------ Available data

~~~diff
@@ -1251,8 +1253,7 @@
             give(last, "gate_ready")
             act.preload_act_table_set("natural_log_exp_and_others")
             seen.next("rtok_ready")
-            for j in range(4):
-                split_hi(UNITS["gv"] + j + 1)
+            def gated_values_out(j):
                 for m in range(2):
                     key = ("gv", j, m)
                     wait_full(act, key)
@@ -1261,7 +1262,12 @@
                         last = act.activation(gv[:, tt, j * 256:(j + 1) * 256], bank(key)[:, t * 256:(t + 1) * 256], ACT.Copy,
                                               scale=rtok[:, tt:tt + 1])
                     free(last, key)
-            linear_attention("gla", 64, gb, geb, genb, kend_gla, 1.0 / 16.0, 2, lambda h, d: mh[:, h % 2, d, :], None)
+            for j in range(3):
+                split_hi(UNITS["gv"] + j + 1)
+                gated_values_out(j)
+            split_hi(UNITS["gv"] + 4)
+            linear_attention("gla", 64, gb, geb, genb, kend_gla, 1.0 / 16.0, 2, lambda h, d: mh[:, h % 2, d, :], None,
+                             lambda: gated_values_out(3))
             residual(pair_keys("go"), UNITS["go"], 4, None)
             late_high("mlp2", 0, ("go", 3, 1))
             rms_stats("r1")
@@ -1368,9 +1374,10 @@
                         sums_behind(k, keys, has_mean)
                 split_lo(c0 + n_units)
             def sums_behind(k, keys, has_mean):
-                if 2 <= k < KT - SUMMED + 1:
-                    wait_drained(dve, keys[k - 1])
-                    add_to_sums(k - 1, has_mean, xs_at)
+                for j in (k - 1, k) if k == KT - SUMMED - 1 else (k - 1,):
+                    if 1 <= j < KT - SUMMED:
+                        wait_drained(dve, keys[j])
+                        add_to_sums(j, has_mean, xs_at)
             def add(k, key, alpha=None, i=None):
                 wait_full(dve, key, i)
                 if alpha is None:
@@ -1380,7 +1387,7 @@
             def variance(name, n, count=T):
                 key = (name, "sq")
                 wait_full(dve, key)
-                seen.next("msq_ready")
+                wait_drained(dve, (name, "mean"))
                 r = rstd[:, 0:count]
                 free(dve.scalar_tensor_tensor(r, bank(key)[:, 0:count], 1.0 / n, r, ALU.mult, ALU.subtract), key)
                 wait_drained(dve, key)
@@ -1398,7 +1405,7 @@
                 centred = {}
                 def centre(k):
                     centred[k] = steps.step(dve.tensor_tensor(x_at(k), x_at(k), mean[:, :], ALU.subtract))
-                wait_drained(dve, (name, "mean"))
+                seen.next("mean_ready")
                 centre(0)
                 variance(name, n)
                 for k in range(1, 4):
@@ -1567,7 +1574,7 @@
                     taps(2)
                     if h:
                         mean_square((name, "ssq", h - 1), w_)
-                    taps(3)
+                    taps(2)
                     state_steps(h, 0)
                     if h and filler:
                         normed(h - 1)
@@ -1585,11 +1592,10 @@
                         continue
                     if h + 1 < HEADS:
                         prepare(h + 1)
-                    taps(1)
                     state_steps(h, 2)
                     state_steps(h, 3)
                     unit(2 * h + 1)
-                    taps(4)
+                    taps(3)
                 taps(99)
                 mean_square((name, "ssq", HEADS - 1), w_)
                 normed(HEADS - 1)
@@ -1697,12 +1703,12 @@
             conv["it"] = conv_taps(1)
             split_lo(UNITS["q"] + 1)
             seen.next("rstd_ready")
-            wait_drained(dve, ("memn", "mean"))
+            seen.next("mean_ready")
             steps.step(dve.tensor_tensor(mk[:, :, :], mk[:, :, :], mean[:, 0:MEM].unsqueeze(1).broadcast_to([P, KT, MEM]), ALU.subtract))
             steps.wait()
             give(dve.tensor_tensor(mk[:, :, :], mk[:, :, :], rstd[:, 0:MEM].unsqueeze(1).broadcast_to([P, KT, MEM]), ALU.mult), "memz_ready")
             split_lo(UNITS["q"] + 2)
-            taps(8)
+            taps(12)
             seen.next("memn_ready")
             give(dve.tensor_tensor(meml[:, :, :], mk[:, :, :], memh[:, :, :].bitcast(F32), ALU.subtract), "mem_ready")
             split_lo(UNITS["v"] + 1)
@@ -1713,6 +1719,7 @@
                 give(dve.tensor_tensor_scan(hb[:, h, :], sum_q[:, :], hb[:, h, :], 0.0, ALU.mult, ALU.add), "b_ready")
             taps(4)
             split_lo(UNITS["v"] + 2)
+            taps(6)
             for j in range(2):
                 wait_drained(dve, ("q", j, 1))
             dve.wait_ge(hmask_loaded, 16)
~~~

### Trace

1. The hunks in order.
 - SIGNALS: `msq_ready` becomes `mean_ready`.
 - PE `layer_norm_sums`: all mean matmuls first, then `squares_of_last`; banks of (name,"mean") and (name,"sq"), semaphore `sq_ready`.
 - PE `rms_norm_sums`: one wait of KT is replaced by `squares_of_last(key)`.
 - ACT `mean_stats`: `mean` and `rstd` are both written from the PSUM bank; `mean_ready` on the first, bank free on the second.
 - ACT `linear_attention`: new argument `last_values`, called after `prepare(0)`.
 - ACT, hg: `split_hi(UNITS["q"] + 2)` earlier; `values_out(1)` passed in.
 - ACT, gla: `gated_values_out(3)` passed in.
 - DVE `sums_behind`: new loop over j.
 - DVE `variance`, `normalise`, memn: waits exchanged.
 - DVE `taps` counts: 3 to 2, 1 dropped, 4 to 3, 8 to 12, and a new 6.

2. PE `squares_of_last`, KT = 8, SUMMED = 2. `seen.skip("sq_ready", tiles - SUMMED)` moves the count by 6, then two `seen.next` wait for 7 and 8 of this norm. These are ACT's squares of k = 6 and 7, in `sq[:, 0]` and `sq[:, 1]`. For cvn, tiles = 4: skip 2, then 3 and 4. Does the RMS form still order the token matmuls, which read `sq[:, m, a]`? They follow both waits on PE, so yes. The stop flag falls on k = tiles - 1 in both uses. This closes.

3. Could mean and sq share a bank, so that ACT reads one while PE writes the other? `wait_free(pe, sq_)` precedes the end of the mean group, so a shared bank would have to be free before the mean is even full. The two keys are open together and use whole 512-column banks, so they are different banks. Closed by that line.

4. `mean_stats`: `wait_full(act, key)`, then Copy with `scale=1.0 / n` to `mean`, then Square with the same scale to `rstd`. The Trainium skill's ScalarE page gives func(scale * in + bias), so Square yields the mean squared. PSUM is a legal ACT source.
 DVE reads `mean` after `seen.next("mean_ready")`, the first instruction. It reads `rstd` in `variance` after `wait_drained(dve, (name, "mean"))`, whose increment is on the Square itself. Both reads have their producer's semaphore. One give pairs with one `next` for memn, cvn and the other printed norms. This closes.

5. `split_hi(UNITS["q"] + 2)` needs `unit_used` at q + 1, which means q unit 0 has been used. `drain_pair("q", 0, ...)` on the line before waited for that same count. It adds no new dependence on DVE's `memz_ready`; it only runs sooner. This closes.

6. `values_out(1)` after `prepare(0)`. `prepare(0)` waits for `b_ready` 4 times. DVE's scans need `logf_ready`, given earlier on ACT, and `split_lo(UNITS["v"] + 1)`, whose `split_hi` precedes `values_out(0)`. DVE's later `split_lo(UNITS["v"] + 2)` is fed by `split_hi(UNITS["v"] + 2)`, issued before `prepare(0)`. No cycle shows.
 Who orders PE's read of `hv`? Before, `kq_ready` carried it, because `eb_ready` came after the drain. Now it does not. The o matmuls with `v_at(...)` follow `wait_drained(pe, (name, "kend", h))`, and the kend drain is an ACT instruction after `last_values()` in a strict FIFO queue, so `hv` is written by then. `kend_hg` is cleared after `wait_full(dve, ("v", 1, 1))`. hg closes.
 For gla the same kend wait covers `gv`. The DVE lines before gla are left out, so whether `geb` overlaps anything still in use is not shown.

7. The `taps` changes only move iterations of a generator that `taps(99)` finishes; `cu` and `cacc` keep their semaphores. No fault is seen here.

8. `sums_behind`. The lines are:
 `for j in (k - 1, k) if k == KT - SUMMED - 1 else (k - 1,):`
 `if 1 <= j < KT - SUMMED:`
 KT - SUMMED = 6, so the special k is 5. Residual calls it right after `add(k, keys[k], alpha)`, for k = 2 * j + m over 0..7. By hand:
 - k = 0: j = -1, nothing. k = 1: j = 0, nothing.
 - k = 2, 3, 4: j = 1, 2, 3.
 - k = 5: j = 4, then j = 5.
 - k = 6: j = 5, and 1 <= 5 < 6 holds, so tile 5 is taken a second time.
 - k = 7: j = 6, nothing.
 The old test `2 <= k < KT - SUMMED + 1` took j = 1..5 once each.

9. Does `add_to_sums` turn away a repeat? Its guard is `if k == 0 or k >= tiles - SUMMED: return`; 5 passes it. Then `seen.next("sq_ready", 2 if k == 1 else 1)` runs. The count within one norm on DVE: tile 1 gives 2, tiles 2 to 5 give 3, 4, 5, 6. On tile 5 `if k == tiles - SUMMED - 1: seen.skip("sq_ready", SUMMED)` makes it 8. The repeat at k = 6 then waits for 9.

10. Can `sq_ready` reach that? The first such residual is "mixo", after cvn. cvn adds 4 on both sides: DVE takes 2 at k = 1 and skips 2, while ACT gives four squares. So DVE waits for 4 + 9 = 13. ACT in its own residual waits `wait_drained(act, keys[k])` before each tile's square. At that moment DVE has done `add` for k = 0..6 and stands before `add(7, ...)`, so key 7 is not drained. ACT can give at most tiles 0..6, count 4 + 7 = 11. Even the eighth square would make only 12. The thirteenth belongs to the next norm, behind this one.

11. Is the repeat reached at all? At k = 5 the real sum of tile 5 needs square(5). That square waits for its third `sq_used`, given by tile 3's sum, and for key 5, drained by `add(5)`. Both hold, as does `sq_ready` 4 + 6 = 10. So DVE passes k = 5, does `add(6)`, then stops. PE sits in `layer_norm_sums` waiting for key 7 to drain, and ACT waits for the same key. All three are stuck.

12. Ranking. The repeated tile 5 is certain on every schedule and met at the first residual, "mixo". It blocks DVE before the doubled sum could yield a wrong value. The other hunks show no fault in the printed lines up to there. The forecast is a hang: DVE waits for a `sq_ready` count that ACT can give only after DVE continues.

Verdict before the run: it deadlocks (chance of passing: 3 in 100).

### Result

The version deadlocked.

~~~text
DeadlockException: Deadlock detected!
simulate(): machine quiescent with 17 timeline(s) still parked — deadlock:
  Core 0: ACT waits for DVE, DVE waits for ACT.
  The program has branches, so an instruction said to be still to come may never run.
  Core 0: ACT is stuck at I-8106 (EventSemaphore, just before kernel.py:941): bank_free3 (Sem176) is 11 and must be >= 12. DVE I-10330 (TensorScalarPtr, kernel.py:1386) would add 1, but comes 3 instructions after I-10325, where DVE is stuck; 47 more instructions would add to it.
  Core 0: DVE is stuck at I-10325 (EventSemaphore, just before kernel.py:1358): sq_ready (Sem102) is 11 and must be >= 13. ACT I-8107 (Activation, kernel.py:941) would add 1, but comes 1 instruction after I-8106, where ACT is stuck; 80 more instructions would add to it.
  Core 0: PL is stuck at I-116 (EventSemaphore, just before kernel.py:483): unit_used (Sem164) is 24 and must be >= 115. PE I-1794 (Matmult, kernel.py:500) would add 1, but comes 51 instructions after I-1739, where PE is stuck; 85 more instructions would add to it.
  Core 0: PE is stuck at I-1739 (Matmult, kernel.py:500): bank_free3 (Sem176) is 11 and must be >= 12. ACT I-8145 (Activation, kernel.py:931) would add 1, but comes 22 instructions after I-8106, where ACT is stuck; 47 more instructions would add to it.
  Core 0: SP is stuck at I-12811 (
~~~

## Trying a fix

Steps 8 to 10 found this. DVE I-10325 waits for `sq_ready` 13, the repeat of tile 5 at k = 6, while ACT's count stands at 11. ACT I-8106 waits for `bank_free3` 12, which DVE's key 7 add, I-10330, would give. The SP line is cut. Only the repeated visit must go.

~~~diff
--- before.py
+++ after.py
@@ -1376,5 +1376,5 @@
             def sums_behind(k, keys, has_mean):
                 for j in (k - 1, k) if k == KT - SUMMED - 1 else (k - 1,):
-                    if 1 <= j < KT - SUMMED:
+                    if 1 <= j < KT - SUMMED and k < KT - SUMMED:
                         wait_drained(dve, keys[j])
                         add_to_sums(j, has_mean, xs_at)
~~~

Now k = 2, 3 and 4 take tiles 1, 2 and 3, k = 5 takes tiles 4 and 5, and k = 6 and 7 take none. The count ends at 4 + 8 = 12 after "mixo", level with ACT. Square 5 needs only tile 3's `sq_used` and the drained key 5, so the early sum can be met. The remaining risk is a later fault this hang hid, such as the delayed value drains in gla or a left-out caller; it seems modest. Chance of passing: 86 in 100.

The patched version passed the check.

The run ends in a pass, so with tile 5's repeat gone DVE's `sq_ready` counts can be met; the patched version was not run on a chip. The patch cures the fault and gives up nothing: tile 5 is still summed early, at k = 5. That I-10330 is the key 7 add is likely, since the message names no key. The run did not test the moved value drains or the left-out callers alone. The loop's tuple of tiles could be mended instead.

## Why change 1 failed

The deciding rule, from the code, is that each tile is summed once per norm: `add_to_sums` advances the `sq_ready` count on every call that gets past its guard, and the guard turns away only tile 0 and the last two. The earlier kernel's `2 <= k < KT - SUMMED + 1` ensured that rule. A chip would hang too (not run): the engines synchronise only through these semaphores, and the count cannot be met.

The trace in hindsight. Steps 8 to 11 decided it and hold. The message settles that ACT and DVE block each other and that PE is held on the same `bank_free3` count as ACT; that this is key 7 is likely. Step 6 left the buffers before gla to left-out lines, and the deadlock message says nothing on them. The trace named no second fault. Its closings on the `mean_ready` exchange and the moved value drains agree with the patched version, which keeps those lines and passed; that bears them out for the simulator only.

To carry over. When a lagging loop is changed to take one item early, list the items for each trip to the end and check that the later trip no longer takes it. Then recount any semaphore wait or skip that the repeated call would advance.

------------

What the exercise asks:
Scan the listing for the string "PSUM". Copy each line that has it.

Worked solution:
 - ACT `mean_stats`: `mean` and `rstd` are both written from the PSUM bank; `mean_ready` on the first, bank free on the second.
4. `mean_stats`: `wait_full(act, key)`, then Copy with `scale=1.0 / n` to `mean`, then Square with the same scale to `rstd`. The Trainium skill's ScalarE page gives func(scale * in + bias), so Square yields the mean squared. PSUM is a legal ACT source.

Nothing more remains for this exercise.